* [PROBLEM DETAILS]: Exactly the lines from the one holding "Step 9 is inexact" through the final line of the data are wanted, copied as written.

(SUPPLIED INFORMATION begins)

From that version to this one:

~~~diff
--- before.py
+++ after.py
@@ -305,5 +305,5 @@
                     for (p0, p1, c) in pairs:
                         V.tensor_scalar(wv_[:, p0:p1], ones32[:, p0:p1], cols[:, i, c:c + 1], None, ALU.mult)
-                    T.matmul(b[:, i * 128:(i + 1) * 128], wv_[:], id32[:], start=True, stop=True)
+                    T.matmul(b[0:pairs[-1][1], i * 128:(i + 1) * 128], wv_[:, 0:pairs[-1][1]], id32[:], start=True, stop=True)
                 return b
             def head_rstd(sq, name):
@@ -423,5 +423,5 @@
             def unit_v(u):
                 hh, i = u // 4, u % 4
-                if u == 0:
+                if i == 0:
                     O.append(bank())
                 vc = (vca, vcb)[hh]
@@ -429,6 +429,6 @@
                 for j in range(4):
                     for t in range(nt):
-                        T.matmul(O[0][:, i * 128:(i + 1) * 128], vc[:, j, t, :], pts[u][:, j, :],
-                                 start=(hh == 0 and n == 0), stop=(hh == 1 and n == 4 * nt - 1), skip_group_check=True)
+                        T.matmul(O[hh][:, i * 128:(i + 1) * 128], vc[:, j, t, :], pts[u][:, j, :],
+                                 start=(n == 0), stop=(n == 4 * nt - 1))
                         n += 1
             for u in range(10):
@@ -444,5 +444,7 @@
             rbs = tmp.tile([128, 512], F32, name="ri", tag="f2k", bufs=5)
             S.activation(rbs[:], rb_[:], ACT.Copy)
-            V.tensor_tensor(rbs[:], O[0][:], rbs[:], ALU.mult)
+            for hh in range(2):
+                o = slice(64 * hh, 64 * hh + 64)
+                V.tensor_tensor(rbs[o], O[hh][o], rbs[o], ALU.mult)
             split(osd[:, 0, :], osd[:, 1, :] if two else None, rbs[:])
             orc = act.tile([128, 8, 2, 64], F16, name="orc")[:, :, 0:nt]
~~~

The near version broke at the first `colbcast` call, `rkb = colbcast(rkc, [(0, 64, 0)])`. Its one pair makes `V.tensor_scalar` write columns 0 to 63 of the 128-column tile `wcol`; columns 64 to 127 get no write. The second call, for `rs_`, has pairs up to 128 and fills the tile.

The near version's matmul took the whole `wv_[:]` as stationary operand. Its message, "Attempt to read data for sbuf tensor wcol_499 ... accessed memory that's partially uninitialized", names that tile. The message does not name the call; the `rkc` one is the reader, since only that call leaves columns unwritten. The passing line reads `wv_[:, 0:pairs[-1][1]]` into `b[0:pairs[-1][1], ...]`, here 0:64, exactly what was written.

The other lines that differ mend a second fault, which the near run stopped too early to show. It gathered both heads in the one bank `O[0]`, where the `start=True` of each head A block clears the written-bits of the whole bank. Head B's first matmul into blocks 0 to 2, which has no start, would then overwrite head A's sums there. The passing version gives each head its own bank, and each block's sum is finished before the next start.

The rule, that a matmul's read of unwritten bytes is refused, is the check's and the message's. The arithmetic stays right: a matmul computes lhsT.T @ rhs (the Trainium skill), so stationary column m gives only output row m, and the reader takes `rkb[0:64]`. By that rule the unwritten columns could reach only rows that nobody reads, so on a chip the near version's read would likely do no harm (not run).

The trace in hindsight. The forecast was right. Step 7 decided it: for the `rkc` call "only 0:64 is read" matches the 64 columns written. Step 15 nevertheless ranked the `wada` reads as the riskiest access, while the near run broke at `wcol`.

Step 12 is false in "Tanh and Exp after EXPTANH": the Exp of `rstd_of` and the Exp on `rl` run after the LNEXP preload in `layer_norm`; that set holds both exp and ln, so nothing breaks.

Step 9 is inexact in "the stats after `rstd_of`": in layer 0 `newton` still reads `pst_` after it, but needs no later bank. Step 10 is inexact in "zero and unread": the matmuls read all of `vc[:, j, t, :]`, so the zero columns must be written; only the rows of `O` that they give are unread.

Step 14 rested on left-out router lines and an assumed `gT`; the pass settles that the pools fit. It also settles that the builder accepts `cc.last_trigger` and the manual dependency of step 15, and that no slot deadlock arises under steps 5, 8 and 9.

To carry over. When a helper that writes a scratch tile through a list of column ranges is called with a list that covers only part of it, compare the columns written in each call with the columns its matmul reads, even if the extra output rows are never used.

(SUPPLIED INFORMATION ends)

* [RESPONSE FOR THIS EXERCISE]:
Step 9 is inexact in "the stats after `rstd_of`": in layer 0 `newton` still reads `pst_` after it, but needs no later bank. Step 10 is inexact in "zero and unread": the matmuls read all of `vc[:, j, t, :]`, so the zero columns must be written; only the rows of `O` that they give are unread.

Step 14 rested on left-out router lines and an assumed `gT`; the pass settles that the pools fit. It also settles that the builder accepts `cc.last_trigger` and the manual dependency of step 15, and that no slot deadlock arises under steps 5, 8 and 9.

To carry over. When a helper that writes a scratch tile through a list of column ranges is called with a list that covers only part of it, compare the columns written in each call with the columns its matmul reads, even if the extra output rows are never used.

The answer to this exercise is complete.